WORK REQUEST
Where the string "time" appears in a line of the data, show that line.

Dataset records
══════
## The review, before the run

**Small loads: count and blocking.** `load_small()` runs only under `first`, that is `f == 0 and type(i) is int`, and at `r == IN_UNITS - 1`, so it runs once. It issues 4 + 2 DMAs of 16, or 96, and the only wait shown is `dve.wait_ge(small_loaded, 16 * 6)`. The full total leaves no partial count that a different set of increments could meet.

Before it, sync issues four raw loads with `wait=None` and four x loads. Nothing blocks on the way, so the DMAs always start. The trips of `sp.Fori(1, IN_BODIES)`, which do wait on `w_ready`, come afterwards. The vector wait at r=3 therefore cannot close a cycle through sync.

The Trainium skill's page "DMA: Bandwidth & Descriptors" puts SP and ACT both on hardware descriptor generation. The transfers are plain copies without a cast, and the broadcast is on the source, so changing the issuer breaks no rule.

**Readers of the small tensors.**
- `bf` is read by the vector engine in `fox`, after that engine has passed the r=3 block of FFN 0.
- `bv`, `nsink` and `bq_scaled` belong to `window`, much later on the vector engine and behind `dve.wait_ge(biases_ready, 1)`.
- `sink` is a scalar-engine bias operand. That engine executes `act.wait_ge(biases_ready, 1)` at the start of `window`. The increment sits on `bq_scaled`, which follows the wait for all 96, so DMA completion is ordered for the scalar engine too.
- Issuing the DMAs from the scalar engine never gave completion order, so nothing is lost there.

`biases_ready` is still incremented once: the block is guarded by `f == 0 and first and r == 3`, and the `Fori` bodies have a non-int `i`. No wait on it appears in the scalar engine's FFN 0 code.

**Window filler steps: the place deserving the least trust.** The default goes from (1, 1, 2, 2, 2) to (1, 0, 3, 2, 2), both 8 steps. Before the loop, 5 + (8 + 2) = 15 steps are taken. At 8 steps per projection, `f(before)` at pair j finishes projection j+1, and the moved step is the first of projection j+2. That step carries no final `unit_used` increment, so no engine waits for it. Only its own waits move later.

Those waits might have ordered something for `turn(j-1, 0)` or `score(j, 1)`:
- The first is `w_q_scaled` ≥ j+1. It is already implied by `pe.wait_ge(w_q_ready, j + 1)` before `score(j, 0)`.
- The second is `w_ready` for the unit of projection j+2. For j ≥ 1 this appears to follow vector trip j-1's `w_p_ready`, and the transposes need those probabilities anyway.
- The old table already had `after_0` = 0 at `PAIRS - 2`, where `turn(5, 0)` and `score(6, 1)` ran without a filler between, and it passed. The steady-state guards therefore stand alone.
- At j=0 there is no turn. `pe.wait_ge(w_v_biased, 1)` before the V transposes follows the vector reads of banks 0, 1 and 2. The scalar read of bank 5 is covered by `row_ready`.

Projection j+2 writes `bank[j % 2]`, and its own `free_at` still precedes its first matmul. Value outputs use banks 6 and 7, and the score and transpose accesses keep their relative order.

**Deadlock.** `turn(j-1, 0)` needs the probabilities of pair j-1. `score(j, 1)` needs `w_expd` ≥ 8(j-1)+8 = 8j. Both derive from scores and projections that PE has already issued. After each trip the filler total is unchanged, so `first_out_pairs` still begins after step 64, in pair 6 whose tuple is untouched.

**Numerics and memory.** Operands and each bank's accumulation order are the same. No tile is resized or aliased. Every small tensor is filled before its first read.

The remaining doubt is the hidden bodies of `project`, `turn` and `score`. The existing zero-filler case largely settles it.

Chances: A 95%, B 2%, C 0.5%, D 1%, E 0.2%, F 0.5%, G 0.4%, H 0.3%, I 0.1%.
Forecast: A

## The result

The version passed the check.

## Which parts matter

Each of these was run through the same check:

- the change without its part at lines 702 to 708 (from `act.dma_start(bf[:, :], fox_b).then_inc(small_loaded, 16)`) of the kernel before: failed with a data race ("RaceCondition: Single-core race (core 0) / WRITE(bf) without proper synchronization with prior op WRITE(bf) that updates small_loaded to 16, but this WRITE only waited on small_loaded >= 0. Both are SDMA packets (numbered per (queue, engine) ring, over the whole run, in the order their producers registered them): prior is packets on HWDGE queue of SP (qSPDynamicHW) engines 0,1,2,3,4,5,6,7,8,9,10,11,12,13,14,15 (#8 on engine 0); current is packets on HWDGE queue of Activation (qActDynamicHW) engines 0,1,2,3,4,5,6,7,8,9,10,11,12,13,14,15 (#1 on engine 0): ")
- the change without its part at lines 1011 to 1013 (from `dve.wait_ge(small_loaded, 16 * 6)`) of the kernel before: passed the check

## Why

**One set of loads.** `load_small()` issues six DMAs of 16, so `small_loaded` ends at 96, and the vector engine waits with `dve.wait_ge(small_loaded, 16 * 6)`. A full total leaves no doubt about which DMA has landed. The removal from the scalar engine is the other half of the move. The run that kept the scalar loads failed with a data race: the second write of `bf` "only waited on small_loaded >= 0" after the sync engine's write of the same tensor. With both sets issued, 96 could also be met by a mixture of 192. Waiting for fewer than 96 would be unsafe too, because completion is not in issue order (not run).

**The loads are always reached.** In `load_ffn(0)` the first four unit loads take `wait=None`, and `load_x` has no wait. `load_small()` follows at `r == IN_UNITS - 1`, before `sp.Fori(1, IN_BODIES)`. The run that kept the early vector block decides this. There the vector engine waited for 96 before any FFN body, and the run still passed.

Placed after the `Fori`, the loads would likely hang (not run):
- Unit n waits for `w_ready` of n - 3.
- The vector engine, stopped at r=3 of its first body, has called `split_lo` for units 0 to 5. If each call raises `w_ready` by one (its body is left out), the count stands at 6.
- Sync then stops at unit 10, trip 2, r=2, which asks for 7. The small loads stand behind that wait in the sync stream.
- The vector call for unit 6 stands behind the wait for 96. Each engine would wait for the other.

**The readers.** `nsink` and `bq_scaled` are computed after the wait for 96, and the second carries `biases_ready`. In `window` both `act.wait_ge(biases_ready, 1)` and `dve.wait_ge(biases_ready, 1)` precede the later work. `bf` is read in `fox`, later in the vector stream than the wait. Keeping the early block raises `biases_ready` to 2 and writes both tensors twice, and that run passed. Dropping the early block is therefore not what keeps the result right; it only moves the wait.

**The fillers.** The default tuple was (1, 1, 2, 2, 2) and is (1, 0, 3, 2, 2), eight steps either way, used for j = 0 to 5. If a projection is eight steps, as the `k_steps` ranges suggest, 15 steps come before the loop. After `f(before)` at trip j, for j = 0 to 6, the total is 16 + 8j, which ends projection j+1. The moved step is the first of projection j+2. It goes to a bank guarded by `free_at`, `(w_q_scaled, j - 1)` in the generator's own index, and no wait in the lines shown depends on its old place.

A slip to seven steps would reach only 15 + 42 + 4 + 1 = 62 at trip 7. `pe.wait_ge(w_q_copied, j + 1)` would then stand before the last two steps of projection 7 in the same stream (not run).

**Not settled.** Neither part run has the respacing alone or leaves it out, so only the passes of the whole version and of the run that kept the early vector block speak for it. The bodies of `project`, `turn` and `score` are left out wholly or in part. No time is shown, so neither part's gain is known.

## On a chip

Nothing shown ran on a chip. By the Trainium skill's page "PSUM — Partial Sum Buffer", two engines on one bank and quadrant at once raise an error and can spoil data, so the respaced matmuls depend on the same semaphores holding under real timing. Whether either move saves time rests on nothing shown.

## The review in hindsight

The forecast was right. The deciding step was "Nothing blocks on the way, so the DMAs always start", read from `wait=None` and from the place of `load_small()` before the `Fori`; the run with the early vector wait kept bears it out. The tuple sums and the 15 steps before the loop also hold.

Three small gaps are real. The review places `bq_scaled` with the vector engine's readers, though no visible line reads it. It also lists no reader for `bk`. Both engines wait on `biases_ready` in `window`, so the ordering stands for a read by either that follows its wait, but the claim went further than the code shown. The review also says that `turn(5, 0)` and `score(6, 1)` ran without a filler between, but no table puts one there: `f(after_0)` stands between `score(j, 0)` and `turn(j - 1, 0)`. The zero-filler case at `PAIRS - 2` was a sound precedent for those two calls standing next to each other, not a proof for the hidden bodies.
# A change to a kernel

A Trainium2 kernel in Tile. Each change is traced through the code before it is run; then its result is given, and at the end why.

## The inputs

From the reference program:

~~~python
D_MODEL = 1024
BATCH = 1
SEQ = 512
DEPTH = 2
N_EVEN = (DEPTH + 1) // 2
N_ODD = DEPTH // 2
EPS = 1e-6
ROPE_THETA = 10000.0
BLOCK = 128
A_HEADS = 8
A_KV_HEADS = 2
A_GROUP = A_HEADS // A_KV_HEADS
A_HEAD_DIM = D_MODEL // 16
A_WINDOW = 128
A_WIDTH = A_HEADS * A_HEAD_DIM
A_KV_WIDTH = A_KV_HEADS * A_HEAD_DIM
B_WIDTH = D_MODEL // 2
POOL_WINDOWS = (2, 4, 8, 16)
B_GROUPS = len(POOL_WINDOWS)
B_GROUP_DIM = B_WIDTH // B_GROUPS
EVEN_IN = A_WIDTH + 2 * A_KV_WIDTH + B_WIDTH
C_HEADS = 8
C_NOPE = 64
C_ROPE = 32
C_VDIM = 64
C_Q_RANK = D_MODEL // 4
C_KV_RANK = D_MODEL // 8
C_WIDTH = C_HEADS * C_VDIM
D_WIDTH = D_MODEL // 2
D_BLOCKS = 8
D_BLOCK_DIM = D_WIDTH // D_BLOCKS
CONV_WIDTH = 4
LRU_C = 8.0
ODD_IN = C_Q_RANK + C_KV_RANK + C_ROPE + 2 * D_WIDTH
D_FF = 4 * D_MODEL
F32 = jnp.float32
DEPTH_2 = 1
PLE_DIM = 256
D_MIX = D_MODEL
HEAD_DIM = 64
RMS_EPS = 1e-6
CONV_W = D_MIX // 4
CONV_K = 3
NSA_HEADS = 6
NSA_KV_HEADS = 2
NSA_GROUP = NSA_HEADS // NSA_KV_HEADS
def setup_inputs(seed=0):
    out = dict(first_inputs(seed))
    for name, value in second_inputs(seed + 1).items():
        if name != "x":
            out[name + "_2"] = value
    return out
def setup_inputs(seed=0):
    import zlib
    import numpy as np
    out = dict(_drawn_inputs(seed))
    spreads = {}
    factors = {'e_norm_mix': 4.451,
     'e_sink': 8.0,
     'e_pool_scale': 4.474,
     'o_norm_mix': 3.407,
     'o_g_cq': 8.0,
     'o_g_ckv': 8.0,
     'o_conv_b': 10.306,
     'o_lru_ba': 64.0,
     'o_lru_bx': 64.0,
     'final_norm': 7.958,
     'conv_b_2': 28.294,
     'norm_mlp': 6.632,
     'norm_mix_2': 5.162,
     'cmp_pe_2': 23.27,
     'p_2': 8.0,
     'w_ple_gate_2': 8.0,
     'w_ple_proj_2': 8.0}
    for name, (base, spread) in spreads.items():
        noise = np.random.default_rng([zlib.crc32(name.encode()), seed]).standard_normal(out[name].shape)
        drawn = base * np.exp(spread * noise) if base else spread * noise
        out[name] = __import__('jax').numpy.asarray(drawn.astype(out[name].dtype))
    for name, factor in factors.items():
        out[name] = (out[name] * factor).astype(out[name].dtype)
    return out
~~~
══════
RESPONSE TO THIS TASK
**Not settled.** Neither part run has the respacing alone or leaves it out, so only the passes of the whole version and of the run that kept the early vector block speak for it. The bodies of `project`, `turn` and `score` are left out wholly or in part. No time is shown, so neither part's gain is known.
Nothing shown ran on a chip. By the Trainium skill's page "PSUM — Partial Sum Buffer", two engines on one bank and quadrant at once raise an error and can spoil data, so the respaced matmuls depend on the same semaphores holding under real timing. Whether either move saves time rests on nothing shown.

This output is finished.